WORK ORDER> Look at every line below and count those containing "SPLIT". Answer with the number only.

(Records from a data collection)
______________________________

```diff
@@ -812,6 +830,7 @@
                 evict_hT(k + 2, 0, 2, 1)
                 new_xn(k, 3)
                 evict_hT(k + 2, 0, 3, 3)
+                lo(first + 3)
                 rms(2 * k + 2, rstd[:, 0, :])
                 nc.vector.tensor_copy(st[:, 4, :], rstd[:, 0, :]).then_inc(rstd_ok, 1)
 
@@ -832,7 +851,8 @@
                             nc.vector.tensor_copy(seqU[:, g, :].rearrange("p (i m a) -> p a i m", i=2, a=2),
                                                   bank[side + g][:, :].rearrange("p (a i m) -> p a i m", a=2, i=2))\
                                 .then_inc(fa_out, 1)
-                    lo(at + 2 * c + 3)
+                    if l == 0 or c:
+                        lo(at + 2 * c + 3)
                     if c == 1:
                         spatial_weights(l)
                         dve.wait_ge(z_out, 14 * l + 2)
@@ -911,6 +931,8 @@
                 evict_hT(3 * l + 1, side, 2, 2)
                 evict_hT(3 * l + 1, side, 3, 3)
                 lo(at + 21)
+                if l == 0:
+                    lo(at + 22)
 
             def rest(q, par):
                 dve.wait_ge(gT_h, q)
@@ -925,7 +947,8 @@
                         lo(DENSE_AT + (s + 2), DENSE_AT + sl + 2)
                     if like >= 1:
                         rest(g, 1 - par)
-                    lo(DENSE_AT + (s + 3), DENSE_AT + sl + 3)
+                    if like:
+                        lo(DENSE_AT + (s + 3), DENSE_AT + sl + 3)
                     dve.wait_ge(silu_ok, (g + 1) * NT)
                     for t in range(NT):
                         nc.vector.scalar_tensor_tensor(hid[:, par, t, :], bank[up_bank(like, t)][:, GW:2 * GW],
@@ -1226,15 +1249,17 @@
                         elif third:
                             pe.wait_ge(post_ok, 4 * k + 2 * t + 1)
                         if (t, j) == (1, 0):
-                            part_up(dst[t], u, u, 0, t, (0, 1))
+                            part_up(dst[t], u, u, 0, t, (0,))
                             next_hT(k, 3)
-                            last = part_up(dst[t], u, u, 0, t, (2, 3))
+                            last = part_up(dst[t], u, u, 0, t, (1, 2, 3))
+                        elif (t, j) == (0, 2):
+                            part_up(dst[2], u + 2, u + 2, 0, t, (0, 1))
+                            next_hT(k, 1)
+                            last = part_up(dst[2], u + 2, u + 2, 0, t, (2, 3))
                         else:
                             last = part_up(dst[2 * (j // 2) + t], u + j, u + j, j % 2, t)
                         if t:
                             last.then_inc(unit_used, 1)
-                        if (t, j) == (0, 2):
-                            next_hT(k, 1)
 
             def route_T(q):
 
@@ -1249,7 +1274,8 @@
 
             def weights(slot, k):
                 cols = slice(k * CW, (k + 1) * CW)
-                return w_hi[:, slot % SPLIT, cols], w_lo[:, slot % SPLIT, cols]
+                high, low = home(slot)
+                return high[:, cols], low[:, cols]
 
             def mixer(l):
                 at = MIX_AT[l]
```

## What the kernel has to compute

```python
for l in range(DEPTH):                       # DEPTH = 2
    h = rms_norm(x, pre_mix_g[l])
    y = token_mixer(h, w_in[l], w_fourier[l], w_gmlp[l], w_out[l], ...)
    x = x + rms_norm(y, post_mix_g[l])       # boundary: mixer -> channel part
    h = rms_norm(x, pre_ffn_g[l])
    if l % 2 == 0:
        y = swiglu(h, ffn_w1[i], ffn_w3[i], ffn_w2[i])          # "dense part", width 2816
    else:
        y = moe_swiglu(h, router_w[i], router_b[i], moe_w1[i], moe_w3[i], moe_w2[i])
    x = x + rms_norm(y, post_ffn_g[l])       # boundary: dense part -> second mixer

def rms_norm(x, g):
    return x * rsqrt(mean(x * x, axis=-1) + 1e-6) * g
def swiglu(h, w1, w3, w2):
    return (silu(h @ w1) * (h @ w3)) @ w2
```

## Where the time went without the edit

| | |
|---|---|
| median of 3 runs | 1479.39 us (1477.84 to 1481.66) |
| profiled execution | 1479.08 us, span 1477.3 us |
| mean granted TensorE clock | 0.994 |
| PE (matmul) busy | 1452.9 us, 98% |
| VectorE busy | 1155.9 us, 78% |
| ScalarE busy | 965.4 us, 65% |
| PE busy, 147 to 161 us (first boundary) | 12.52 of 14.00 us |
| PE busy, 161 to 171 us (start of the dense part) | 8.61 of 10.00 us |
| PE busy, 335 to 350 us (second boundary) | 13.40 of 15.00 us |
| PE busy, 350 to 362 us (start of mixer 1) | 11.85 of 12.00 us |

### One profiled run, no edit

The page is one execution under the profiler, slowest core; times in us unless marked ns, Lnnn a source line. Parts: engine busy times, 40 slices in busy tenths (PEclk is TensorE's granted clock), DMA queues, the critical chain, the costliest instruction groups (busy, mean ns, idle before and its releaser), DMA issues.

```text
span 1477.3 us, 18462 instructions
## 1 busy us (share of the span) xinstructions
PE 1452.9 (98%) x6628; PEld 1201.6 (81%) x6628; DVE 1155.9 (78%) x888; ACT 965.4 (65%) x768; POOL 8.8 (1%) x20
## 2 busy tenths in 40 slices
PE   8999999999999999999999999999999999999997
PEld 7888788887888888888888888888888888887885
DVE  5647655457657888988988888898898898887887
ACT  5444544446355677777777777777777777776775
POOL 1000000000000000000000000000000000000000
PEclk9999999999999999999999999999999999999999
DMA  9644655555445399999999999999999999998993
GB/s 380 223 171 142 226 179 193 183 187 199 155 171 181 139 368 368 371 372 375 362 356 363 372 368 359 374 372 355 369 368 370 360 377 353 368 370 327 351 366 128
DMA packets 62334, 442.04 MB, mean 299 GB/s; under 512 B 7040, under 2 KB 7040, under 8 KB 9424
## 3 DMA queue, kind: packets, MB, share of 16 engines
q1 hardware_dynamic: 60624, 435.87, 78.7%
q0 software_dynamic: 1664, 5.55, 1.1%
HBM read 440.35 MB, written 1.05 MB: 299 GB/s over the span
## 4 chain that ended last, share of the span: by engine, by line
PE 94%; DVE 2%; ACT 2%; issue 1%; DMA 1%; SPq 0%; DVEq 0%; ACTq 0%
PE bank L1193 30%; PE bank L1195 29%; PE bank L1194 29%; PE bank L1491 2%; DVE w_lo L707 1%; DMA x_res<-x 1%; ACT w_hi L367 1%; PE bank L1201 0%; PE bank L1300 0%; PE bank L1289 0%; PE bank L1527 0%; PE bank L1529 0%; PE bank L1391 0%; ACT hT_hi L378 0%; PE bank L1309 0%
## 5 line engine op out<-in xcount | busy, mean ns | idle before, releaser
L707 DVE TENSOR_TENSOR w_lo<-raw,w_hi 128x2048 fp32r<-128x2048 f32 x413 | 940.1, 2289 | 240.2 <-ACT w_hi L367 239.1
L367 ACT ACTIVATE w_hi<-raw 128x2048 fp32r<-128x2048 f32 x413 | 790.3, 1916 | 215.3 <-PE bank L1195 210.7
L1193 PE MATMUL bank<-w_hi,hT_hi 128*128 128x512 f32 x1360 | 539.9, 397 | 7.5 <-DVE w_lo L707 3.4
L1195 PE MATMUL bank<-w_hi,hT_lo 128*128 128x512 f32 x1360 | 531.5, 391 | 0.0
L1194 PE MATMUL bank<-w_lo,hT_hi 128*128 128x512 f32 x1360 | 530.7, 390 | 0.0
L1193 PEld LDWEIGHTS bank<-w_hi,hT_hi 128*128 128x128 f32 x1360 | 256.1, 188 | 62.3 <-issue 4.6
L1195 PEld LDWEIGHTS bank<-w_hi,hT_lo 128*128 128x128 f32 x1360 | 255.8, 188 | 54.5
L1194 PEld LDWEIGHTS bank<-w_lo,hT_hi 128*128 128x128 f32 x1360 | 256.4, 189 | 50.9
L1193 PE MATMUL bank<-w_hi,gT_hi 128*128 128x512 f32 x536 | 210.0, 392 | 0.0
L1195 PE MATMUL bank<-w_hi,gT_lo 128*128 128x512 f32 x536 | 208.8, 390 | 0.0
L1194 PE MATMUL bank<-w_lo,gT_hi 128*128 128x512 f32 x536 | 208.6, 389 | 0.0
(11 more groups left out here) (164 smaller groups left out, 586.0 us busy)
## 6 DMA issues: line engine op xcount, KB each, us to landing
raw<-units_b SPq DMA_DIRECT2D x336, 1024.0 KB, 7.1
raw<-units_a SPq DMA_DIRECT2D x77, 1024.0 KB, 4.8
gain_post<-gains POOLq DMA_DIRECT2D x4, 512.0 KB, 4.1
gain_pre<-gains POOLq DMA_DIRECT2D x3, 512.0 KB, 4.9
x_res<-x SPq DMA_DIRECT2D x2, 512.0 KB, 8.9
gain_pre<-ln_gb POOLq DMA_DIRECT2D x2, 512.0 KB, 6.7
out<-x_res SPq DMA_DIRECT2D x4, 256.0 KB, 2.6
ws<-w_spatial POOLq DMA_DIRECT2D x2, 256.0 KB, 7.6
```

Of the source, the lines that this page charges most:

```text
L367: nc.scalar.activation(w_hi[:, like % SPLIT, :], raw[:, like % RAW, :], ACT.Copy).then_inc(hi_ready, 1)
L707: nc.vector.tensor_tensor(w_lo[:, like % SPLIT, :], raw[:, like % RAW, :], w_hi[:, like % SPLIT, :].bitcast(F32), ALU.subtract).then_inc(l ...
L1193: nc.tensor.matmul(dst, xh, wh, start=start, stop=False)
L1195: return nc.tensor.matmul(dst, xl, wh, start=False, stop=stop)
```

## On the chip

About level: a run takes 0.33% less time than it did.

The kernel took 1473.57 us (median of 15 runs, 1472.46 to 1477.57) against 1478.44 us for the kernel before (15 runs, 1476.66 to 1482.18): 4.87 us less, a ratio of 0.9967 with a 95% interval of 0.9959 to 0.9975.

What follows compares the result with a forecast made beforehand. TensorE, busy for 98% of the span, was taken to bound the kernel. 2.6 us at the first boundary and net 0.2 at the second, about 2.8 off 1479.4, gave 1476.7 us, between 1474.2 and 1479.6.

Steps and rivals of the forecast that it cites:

______________________________

RESPONSE TO THE TASK> 3